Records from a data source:
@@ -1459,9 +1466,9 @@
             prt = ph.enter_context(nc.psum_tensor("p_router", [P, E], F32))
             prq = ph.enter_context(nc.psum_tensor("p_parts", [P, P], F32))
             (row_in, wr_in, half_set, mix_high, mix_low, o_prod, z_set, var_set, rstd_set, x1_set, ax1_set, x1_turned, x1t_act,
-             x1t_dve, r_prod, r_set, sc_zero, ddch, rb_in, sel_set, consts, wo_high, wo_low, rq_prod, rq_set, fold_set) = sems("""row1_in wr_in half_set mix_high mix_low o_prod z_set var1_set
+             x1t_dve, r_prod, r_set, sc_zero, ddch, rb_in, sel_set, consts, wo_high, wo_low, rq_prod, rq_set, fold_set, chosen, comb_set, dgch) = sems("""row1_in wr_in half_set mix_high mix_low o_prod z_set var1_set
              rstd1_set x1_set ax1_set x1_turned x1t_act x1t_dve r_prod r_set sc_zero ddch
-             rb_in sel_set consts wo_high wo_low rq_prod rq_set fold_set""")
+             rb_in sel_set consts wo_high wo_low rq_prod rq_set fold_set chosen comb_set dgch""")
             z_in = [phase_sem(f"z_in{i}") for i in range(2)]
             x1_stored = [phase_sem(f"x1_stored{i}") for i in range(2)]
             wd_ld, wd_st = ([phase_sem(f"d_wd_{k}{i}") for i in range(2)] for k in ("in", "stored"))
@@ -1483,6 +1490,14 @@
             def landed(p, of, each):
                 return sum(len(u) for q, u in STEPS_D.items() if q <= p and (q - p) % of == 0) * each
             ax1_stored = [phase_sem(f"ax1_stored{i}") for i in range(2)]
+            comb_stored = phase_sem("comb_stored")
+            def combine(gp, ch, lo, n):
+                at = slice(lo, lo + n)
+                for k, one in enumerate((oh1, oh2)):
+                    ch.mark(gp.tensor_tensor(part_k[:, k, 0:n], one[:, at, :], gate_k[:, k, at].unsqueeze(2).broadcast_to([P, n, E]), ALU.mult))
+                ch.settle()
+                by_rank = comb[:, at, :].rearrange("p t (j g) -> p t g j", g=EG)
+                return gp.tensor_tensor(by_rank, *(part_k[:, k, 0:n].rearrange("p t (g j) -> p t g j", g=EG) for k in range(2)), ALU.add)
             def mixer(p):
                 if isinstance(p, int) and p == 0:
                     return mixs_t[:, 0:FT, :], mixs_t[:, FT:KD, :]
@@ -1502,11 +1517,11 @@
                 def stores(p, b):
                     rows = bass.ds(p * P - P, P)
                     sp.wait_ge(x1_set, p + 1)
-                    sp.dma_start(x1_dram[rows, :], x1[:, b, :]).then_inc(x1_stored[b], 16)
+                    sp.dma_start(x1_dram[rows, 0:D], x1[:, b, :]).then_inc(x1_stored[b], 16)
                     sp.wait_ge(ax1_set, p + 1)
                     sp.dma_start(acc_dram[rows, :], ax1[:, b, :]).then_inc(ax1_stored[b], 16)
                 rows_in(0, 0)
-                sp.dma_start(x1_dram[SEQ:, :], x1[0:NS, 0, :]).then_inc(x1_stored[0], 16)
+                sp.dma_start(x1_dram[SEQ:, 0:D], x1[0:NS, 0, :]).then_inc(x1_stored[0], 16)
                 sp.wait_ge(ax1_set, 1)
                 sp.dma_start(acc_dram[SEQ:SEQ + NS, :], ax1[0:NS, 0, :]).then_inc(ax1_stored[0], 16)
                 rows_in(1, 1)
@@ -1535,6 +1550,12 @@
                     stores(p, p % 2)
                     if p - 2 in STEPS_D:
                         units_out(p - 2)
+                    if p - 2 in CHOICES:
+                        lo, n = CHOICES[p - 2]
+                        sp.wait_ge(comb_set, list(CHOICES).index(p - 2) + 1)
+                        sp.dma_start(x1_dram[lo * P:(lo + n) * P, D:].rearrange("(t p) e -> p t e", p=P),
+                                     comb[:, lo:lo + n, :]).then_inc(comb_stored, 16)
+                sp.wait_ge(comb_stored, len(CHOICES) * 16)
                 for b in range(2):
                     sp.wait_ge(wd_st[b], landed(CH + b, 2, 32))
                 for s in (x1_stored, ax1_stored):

Action item:
Print, without alteration, only the lines above between the one holding "if isinstance(p, int)" and the one holding "-1535,6 +1550,12 @@", inclusive.

Result of this task:
                 if isinstance(p, int) and p == 0:
                     return mixs_t[:, 0:FT, :], mixs_t[:, FT:KD, :]
@@ -1502,11 +1517,11 @@
                 def stores(p, b):
                     rows = bass.ds(p * P - P, P)
                     sp.wait_ge(x1_set, p + 1)
-                    sp.dma_start(x1_dram[rows, :], x1[:, b, :]).then_inc(x1_stored[b], 16)
+                    sp.dma_start(x1_dram[rows, 0:D], x1[:, b, :]).then_inc(x1_stored[b], 16)
                     sp.wait_ge(ax1_set, p + 1)
                     sp.dma_start(acc_dram[rows, :], ax1[:, b, :]).then_inc(ax1_stored[b], 16)
                 rows_in(0, 0)
-                sp.dma_start(x1_dram[SEQ:, :], x1[0:NS, 0, :]).then_inc(x1_stored[0], 16)
+                sp.dma_start(x1_dram[SEQ:, 0:D], x1[0:NS, 0, :]).then_inc(x1_stored[0], 16)
                 sp.wait_ge(ax1_set, 1)
                 sp.dma_start(acc_dram[SEQ:SEQ + NS, :], ax1[0:NS, 0, :]).then_inc(ax1_stored[0], 16)
                 rows_in(1, 1)
@@ -1535,6 +1550,12 @@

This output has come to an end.